**WORK TO COMPLETE**
The reply to the records below should contain exactly the lines from the line with "two adds of" through the line with "2. Is a dropped", and nothing besides.

----

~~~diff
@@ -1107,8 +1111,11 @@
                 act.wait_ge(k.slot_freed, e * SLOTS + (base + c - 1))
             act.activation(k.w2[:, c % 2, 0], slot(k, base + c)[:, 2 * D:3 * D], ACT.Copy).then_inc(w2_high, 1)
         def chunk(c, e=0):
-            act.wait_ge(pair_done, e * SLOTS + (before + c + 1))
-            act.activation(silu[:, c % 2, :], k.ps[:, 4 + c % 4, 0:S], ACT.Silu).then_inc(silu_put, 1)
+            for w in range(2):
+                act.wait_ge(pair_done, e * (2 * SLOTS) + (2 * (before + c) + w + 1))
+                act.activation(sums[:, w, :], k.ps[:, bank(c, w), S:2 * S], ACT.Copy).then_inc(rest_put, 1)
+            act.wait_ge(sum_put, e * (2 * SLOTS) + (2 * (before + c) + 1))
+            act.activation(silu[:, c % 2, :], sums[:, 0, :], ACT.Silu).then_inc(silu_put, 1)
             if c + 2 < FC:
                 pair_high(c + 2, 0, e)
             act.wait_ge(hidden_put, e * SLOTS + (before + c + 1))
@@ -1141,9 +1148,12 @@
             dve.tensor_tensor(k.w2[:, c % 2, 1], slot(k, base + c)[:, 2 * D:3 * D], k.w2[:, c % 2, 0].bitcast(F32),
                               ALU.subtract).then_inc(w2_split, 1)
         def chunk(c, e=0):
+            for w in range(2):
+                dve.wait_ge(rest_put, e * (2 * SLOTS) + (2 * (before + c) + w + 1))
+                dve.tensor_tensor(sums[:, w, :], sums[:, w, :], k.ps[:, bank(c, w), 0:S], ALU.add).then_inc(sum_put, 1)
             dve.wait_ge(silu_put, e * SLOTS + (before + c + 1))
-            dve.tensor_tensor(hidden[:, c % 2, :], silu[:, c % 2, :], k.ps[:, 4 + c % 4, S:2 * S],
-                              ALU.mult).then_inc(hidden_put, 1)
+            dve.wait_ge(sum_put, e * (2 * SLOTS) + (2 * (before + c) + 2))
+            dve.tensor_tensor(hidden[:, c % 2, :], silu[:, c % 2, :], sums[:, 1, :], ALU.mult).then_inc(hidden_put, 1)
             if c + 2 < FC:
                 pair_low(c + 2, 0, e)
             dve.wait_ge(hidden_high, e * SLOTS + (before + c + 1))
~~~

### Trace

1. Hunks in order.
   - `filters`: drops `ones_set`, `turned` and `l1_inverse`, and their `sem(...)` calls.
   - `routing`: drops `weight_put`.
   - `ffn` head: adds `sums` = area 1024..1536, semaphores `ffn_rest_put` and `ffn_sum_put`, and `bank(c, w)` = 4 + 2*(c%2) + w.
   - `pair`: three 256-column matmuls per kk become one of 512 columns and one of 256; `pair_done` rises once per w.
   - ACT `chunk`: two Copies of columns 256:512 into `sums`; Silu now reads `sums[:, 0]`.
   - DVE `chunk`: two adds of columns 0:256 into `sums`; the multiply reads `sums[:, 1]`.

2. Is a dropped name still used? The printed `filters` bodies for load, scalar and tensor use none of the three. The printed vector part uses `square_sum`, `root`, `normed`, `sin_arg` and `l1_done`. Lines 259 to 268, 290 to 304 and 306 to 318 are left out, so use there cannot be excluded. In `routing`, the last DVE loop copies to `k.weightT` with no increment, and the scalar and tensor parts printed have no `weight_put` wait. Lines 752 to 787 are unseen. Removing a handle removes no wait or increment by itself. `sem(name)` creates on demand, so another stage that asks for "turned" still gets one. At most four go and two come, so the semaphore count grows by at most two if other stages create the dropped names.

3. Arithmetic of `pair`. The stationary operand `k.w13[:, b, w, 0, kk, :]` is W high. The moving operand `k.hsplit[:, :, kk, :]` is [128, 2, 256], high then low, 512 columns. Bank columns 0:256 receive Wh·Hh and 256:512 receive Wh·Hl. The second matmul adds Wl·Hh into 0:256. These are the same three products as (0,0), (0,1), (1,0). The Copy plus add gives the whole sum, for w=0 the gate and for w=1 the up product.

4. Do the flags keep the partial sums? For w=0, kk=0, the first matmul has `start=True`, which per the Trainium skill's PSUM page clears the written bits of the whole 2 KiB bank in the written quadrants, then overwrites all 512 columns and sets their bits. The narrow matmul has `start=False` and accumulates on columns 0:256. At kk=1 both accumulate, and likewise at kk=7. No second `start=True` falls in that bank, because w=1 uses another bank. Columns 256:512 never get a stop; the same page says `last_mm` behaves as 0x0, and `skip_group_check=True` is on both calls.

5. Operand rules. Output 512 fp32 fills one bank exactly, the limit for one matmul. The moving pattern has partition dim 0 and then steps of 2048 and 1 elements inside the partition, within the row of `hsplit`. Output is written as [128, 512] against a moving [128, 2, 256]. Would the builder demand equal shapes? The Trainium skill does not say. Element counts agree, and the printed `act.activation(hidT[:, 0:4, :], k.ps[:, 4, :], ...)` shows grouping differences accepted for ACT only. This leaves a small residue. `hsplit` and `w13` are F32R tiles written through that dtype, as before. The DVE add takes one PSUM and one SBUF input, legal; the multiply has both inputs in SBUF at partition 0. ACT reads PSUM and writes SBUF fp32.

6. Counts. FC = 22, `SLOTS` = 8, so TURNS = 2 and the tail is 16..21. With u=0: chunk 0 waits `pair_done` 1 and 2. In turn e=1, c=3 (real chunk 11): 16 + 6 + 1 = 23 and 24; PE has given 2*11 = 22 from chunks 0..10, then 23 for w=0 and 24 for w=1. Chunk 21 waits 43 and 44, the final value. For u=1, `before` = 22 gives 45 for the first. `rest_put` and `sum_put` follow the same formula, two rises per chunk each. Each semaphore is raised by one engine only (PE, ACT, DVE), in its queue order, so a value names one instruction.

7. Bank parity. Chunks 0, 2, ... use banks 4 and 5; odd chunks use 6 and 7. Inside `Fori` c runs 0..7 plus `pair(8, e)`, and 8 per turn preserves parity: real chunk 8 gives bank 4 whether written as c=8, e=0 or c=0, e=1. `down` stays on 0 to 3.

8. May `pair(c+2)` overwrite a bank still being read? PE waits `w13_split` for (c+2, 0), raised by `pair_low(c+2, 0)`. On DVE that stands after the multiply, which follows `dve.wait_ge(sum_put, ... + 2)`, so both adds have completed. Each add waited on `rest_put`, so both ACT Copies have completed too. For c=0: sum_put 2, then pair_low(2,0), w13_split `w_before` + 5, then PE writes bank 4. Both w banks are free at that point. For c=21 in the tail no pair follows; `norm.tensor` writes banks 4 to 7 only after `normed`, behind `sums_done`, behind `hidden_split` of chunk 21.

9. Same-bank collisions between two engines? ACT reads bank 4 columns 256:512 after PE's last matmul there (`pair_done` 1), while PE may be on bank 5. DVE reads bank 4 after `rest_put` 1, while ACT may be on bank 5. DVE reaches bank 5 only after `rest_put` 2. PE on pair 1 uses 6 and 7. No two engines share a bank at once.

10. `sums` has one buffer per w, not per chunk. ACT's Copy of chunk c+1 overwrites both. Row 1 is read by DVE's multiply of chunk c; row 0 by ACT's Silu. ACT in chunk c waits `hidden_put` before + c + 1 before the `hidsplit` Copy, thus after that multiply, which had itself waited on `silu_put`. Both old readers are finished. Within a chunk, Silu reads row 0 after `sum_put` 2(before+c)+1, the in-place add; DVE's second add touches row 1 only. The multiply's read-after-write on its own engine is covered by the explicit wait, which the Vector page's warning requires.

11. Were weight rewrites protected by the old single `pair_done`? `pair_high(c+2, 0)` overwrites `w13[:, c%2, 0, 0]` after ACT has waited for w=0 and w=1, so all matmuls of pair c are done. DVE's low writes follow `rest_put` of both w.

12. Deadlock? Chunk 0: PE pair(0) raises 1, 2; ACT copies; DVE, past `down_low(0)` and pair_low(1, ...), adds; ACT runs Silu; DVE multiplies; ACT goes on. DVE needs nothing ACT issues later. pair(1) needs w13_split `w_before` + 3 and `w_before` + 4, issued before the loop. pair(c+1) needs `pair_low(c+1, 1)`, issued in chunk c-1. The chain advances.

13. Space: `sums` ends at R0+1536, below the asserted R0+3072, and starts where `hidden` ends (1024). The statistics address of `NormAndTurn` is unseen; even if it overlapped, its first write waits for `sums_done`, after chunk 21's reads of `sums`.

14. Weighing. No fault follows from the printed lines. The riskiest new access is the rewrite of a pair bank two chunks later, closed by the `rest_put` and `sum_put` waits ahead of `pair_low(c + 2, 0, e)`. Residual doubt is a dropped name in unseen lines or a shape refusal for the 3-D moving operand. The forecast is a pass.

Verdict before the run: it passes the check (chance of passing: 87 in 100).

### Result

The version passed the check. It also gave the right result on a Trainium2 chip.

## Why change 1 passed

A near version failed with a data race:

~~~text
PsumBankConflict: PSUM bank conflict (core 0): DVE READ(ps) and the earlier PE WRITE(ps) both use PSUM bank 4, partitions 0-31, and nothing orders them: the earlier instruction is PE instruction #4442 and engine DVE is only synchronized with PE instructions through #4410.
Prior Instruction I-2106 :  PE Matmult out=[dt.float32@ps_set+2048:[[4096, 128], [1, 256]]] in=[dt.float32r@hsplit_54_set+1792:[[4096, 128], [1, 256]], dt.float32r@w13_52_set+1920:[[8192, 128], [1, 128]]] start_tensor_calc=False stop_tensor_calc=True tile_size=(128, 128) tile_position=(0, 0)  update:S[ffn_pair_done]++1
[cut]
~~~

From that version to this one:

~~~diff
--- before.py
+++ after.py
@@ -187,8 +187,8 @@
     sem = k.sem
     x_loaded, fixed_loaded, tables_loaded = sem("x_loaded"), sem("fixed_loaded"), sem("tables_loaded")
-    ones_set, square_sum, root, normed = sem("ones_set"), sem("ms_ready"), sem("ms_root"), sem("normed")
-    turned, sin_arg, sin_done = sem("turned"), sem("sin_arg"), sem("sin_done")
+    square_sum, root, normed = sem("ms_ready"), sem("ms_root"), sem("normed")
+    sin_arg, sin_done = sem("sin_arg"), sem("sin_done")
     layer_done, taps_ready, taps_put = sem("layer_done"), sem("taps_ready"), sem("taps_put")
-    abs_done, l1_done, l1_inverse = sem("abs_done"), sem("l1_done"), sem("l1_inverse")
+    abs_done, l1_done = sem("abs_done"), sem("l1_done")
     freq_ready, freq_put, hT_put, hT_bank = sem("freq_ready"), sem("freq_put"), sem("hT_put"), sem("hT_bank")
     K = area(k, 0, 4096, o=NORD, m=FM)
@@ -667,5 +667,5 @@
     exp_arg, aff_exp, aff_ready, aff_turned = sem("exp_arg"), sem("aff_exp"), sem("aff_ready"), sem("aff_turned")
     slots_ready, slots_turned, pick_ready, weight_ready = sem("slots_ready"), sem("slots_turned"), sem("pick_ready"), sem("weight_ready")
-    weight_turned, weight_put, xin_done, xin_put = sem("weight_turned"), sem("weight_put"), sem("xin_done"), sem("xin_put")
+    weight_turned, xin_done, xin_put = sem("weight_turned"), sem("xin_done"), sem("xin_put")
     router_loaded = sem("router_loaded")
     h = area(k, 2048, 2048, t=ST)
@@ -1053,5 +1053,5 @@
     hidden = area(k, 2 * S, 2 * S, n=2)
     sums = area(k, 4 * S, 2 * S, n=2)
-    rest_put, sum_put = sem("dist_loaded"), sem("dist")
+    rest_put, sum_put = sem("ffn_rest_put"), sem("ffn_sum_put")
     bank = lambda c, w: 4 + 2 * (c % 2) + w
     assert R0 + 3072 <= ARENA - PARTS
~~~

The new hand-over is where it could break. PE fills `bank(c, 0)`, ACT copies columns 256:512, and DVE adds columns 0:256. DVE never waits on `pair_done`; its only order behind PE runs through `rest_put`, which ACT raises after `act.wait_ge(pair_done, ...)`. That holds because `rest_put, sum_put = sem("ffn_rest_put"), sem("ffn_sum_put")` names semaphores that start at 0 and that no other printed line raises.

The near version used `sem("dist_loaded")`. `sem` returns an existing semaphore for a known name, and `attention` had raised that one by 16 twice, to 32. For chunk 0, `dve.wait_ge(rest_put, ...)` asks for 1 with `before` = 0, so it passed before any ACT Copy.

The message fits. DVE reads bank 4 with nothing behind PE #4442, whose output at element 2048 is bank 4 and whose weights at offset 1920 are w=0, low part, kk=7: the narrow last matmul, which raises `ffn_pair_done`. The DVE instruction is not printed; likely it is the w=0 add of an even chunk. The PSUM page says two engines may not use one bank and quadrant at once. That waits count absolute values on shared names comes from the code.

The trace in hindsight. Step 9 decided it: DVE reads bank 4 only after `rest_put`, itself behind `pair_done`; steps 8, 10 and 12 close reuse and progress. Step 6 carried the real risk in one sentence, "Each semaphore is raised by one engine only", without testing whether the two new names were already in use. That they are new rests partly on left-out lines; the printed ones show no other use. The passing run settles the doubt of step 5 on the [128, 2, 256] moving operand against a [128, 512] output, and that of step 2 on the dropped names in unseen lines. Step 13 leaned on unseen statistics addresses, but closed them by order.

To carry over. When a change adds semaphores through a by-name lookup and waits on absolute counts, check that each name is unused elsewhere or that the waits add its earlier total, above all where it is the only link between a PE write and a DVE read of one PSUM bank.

----

**ANSWER FOR THE TASK**
   - DVE `chunk`: two adds of columns 0:256 into `sums`; the multiply reads `sums[:, 1]`.

2. Is a dropped name still used? The printed `filters` bodies for load, scalar and tensor use none of the three. The printed vector part uses `square_sum`, `root`, `normed`, `sin_arg` and `l1_done`. Lines 259 to 268, 290 to 304 and 306 to 318 are left out, so use there cannot be excluded. In `routing`, the last DVE loop copies to `k.weightT` with no increment, and the scalar and tensor parts printed have no `weight_put` wait. Lines 752 to 787 are unseen. Removing a handle removes no wait or increment by itself. `sem(name)` creates on demand, so another stage that asks for "turned" still gets one. At most four go and two come, so the semaphore count grows by at most two if other stages create the dropped names.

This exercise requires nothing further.